## Work order
Write out only the opening lines of the entries, through the line with "rwkv_k_a_2: float32 [2, 256]".

## Exercise data
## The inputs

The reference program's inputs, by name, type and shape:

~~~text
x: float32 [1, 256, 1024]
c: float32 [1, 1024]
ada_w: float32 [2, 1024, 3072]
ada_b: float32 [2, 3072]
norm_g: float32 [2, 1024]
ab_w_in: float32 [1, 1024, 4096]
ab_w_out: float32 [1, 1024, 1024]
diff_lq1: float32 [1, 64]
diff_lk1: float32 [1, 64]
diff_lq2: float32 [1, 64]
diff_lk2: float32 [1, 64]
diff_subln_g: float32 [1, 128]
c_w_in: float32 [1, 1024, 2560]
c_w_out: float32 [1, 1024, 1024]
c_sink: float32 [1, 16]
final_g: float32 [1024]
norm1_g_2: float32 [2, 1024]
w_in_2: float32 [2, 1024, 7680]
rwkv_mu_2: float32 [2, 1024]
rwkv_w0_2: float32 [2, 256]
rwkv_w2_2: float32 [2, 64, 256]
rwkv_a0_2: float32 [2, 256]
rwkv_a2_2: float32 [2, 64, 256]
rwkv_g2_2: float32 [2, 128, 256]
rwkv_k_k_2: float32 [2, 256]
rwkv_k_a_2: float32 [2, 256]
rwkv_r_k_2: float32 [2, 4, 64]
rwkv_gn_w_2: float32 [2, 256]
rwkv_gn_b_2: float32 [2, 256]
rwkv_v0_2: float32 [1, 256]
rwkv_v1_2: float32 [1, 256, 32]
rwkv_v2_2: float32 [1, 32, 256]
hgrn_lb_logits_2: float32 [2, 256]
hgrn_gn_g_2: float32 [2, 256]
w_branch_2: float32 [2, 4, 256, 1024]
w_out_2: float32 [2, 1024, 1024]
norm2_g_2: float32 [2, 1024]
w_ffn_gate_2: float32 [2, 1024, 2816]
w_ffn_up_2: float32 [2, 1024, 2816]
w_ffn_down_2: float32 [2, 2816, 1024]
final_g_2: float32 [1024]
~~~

## Worked solution
## The inputs

The reference program's inputs, by name, type and shape:

~~~text
x: float32 [1, 256, 1024]
c: float32 [1, 1024]
ada_w: float32 [2, 1024, 3072]
ada_b: float32 [2, 3072]
norm_g: float32 [2, 1024]
ab_w_in: float32 [1, 1024, 4096]
ab_w_out: float32 [1, 1024, 1024]
diff_lq1: float32 [1, 64]
diff_lk1: float32 [1, 64]
diff_lq2: float32 [1, 64]
diff_lk2: float32 [1, 64]
diff_subln_g: float32 [1, 128]
c_w_in: float32 [1, 1024, 2560]
c_w_out: float32 [1, 1024, 1024]
c_sink: float32 [1, 16]
final_g: float32 [1024]
norm1_g_2: float32 [2, 1024]
w_in_2: float32 [2, 1024, 7680]
rwkv_mu_2: float32 [2, 1024]
rwkv_w0_2: float32 [2, 256]
rwkv_w2_2: float32 [2, 64, 256]
rwkv_a0_2: float32 [2, 256]
rwkv_a2_2: float32 [2, 64, 256]
rwkv_g2_2: float32 [2, 128, 256]
rwkv_k_k_2: float32 [2, 256]
rwkv_k_a_2: float32 [2, 256]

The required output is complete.